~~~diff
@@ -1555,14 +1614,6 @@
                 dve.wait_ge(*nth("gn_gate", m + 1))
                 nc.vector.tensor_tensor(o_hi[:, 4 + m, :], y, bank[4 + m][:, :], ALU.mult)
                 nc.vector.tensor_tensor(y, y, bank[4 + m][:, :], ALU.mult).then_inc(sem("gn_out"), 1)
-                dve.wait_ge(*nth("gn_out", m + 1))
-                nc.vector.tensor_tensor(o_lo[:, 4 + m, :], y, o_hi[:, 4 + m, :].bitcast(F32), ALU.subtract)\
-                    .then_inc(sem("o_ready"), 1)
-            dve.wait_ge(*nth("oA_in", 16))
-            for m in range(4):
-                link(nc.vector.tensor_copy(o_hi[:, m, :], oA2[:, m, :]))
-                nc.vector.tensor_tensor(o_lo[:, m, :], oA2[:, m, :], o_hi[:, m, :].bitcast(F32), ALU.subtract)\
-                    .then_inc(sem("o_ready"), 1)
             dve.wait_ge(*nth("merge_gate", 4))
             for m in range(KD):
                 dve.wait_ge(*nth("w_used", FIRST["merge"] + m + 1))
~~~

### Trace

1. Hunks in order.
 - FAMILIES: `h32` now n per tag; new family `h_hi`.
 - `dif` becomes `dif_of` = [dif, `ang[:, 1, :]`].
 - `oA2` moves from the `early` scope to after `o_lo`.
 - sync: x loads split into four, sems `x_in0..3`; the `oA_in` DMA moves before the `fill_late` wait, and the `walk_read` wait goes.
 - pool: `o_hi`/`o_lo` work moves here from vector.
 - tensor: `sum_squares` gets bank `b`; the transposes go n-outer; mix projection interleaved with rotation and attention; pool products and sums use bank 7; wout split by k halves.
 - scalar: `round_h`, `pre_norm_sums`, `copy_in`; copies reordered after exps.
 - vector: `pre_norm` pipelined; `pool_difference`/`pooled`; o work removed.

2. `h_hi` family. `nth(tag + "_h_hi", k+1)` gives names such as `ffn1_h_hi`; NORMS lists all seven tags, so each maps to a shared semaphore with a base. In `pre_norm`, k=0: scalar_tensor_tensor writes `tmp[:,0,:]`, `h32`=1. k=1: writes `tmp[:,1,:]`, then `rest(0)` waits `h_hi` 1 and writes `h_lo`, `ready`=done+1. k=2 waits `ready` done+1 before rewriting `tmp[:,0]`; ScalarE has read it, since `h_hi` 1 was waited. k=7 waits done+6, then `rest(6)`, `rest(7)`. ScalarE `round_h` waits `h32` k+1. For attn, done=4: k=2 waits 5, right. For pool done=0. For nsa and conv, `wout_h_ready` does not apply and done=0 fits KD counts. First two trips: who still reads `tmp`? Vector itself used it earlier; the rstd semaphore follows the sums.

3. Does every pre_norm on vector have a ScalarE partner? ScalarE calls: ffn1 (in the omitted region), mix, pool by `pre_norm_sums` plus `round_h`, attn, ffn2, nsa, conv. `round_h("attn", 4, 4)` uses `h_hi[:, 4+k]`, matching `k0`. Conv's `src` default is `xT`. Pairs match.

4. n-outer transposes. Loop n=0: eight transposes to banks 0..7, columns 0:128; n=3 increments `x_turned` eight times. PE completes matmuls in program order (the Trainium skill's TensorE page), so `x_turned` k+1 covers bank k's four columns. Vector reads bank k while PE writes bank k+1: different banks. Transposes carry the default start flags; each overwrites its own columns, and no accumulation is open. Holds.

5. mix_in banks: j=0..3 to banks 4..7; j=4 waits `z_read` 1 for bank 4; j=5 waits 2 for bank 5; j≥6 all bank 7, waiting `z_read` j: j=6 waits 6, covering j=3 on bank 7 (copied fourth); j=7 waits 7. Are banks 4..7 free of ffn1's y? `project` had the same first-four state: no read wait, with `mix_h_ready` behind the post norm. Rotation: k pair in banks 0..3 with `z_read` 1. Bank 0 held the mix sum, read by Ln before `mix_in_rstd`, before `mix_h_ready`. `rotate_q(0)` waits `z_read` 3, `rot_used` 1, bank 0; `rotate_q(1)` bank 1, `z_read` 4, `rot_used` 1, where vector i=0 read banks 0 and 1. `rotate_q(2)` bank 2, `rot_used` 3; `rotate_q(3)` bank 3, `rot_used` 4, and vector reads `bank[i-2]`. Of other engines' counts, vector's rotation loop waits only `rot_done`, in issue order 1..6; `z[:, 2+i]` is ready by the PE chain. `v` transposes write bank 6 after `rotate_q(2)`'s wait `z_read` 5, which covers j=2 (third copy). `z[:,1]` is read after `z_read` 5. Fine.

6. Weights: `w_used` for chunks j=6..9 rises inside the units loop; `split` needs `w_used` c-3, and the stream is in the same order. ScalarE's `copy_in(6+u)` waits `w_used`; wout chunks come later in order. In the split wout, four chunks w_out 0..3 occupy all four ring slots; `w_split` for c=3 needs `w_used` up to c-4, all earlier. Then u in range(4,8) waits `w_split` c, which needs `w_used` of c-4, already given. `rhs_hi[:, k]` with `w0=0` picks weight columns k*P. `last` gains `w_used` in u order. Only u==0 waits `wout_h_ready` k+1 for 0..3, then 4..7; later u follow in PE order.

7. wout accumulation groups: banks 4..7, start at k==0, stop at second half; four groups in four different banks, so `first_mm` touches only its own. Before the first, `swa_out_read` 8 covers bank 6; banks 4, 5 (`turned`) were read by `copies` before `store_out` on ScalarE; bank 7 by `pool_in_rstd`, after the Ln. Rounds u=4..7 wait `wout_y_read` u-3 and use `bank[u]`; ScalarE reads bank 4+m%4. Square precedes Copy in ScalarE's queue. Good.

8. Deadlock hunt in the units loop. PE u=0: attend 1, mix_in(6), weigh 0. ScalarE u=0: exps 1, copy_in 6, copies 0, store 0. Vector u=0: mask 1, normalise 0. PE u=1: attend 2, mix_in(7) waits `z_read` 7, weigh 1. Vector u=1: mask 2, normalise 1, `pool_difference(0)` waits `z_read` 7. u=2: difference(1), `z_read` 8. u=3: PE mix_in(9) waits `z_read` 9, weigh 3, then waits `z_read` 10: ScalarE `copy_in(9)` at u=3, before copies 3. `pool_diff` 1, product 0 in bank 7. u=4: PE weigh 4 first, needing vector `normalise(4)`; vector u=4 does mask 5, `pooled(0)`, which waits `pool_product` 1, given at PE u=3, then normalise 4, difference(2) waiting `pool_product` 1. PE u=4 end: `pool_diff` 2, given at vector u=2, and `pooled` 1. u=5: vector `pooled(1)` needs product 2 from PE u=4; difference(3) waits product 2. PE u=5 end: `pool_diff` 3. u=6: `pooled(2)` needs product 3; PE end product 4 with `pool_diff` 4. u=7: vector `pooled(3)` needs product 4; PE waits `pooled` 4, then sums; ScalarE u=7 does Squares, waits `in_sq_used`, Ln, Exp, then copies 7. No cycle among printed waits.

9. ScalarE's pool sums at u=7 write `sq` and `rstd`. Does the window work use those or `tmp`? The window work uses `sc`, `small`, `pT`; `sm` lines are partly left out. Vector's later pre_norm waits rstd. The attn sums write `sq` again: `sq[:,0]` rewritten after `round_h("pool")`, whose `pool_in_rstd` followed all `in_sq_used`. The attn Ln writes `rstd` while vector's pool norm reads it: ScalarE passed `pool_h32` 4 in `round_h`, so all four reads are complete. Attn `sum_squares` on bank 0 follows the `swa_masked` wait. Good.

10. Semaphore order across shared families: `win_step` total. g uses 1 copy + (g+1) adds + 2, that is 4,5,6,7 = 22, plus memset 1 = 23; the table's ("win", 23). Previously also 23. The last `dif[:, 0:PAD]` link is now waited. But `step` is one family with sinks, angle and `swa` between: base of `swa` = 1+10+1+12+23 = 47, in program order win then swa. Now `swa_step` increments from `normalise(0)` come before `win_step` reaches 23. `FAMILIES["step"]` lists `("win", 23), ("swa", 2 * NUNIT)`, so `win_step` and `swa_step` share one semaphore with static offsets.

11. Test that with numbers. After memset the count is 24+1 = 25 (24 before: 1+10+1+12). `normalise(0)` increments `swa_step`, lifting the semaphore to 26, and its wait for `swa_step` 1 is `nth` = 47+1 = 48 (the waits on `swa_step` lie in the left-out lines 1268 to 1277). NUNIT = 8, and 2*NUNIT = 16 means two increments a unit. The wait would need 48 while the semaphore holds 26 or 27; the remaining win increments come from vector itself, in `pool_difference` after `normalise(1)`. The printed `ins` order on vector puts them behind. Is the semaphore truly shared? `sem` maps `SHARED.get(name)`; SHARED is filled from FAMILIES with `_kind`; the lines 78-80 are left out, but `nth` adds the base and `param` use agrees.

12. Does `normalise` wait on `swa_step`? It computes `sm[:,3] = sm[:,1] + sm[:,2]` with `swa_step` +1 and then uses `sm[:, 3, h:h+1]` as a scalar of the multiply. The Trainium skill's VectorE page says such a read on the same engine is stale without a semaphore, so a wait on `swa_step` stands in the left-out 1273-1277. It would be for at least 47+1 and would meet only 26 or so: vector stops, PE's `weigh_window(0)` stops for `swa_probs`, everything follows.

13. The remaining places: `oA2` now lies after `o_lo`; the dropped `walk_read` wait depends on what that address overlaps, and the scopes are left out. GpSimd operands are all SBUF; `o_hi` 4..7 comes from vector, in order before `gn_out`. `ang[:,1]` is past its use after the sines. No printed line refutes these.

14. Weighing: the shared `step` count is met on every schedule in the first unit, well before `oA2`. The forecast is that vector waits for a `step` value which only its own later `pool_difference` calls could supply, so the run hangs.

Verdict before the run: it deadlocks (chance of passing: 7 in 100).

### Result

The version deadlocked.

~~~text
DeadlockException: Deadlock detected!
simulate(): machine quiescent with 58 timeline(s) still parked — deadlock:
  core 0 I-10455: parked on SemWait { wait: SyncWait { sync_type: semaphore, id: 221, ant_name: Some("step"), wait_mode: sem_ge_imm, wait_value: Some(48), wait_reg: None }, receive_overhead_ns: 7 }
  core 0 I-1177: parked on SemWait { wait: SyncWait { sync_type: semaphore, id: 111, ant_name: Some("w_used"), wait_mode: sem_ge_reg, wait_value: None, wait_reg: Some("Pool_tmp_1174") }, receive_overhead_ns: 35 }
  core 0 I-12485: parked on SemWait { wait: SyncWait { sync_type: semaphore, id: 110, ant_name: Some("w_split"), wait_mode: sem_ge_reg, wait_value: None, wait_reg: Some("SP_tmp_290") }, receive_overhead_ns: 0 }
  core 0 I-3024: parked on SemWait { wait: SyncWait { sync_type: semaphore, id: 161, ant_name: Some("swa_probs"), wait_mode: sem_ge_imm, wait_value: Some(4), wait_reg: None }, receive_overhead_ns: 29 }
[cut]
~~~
--------------------------------
PROBLEM STATEMENT >>
In the listing above, find the line with "moves from the" and the line with "o work removed.", then reproduce both and every line between them exactly.

SOLUTION >>
 - `oA2` moves from the `early` scope to after `o_lo`.
 - sync: x loads split into four, sems `x_in0..3`; the `oA_in` DMA moves before the `fill_late` wait, and the `walk_read` wait goes.
 - pool: `o_hi`/`o_lo` work moves here from vector.
 - tensor: `sum_squares` gets bank `b`; the transposes go n-outer; mix projection interleaved with rotation and attention; pool products and sums use bank 7; wout split by k halves.
 - scalar: `round_h`, `pre_norm_sums`, `copy_in`; copies reordered after exps.
 - vector: `pre_norm` pipelined; `pool_difference`/`pooled`; o work removed.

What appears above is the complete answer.